▽
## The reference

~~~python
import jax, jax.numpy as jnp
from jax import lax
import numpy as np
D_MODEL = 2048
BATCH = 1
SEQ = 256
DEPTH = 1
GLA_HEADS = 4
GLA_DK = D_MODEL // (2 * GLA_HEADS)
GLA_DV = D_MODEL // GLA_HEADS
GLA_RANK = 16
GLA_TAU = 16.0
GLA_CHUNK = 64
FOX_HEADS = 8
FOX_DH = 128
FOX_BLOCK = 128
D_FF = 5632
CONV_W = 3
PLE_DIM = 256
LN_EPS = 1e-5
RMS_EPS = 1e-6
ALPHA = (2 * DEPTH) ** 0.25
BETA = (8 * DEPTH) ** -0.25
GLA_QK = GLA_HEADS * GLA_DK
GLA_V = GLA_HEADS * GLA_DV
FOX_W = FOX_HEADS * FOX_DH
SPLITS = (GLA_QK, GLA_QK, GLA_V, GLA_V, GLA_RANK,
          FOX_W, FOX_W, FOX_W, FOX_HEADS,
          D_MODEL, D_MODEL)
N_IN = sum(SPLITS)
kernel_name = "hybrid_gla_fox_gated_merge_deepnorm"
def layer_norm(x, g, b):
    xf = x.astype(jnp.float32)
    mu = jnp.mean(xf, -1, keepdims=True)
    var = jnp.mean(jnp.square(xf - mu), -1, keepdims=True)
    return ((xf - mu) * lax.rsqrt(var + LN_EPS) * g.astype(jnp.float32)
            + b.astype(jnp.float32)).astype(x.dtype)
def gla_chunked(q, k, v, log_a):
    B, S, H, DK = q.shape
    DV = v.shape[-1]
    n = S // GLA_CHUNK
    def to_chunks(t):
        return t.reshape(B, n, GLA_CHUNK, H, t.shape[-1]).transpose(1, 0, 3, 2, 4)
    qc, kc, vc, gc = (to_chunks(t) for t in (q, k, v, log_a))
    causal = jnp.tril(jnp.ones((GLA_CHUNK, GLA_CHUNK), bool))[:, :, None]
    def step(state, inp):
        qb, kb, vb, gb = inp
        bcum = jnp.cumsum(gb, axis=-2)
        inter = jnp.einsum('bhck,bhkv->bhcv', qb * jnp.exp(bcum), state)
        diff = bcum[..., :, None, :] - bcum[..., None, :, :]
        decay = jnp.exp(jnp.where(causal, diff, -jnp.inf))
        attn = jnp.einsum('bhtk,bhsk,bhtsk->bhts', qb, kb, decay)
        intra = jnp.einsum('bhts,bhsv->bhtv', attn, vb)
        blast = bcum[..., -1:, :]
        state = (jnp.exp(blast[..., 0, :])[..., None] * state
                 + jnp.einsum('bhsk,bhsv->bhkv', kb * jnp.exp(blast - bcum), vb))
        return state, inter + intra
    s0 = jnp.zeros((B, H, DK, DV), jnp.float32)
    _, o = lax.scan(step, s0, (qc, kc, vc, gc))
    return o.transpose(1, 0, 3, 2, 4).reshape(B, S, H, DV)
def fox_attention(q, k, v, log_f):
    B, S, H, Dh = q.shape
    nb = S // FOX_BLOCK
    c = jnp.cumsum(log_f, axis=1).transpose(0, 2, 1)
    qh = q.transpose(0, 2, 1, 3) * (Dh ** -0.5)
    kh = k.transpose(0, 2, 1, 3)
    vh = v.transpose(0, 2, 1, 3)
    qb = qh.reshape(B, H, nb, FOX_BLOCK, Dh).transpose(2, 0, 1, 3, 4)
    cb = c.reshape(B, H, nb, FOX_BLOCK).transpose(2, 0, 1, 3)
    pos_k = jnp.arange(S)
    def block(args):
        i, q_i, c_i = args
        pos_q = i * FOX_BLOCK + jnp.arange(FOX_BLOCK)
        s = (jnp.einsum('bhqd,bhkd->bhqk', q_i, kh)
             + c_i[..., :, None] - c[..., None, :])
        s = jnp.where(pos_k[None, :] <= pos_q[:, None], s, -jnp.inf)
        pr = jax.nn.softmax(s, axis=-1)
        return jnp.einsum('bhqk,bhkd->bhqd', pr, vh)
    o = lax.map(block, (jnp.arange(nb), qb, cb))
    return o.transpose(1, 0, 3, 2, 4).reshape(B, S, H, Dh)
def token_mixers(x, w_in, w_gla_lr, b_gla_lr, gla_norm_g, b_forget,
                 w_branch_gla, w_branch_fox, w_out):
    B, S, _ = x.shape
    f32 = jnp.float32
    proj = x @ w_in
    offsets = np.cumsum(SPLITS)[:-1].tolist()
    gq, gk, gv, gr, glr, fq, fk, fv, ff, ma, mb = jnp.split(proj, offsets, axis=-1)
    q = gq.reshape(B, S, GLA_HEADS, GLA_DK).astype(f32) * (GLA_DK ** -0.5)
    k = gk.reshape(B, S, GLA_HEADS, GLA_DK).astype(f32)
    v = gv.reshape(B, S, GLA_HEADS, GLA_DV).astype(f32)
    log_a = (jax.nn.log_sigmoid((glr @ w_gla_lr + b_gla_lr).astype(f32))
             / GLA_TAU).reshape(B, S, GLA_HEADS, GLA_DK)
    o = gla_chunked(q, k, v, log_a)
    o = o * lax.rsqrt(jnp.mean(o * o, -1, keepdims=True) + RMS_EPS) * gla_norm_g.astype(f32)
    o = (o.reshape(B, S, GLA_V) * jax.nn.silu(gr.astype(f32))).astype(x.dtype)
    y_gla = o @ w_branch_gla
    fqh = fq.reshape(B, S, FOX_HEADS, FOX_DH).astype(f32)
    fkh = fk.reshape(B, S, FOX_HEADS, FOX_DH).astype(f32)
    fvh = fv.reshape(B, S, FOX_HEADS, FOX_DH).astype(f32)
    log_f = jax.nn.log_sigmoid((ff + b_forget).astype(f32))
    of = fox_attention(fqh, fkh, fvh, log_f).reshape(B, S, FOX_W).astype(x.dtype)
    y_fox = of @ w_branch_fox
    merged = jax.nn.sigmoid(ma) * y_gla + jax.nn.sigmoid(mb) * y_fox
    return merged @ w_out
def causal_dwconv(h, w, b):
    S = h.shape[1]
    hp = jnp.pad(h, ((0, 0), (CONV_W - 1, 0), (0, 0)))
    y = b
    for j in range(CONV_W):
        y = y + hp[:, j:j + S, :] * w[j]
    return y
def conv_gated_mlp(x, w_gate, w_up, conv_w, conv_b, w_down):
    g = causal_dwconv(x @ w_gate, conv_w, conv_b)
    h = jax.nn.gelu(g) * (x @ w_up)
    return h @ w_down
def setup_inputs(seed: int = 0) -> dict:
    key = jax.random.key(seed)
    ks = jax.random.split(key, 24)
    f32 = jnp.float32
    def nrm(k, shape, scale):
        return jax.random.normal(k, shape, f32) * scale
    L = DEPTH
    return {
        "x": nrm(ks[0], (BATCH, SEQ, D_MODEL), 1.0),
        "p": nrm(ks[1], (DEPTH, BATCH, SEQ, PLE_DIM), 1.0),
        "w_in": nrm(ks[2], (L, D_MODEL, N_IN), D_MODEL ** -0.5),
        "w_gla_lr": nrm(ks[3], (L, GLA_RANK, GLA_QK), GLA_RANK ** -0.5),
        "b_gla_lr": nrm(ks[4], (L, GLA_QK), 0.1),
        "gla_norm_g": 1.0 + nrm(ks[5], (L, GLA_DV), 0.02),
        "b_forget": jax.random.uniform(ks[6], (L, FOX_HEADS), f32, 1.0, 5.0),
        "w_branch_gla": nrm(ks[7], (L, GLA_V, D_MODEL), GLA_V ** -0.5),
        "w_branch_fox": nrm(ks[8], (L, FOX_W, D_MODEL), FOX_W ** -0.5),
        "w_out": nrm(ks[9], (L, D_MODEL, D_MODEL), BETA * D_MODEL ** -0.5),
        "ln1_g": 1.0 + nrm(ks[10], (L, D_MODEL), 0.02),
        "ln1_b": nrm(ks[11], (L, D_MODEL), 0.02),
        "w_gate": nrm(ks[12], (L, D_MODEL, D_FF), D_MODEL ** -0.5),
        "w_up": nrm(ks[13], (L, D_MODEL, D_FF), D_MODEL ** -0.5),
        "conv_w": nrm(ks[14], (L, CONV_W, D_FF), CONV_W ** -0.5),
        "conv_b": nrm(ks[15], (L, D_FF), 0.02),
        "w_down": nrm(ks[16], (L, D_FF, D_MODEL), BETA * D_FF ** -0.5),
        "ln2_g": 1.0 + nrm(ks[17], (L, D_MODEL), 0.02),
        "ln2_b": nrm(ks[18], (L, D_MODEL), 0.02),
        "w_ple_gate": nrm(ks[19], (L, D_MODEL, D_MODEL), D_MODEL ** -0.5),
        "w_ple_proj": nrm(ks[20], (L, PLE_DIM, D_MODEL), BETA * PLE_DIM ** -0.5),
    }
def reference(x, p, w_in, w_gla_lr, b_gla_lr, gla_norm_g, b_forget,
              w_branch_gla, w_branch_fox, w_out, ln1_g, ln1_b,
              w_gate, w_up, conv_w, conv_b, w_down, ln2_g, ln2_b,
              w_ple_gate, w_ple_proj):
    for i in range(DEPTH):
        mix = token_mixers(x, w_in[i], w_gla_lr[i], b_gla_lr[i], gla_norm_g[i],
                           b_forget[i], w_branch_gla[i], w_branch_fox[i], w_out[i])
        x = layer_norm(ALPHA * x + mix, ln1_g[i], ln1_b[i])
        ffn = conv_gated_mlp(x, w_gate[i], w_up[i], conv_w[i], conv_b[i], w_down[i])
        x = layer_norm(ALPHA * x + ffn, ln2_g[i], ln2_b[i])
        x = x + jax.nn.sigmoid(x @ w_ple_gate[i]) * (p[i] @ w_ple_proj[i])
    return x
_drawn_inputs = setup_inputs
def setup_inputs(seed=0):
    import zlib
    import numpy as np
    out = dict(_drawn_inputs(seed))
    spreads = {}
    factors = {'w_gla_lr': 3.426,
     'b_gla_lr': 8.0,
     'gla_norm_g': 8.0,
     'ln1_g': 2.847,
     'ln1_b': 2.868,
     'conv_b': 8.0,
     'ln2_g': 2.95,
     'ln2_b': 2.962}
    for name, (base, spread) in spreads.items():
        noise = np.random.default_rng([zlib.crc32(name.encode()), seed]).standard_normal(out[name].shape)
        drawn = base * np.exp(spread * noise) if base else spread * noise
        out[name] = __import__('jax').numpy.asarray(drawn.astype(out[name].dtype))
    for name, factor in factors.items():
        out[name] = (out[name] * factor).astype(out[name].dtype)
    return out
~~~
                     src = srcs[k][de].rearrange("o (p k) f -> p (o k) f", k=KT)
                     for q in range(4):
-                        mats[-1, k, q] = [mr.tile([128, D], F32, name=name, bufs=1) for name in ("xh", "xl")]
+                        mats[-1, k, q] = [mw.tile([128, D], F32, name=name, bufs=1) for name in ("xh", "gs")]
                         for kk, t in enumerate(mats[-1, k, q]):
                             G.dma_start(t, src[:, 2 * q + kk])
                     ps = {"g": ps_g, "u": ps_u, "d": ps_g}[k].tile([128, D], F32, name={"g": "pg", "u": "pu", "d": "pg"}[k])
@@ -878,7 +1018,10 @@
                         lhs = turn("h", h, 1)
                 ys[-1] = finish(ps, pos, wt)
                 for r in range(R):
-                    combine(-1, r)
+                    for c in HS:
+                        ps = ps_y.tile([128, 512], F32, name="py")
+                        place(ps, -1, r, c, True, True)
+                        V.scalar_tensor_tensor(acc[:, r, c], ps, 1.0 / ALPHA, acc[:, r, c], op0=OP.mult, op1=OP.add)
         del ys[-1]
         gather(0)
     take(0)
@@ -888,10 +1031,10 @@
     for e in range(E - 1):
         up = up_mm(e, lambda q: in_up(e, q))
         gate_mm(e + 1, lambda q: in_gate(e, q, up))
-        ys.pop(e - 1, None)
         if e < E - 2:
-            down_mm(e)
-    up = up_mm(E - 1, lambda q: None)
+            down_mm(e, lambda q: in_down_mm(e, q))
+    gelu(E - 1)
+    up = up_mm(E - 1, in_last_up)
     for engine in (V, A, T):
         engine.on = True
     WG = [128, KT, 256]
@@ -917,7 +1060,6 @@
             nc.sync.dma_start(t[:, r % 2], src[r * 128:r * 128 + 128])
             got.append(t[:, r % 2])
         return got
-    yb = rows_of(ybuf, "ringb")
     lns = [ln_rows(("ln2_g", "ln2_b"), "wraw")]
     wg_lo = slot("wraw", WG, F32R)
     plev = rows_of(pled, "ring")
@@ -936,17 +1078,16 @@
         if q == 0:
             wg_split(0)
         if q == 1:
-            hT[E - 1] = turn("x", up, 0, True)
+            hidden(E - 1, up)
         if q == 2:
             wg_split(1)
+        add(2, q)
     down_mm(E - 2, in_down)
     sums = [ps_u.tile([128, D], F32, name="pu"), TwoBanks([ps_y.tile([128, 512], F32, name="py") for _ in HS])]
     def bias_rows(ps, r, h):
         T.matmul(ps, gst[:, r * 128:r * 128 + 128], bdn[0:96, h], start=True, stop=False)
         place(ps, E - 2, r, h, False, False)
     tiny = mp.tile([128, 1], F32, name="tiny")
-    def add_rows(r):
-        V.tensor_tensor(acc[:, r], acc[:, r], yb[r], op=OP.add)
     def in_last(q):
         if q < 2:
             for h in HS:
△
• The task: Each line holding the string "cumsum" counts once. Work out the number of such lines in the data and give only that.

• Solution for this task: 3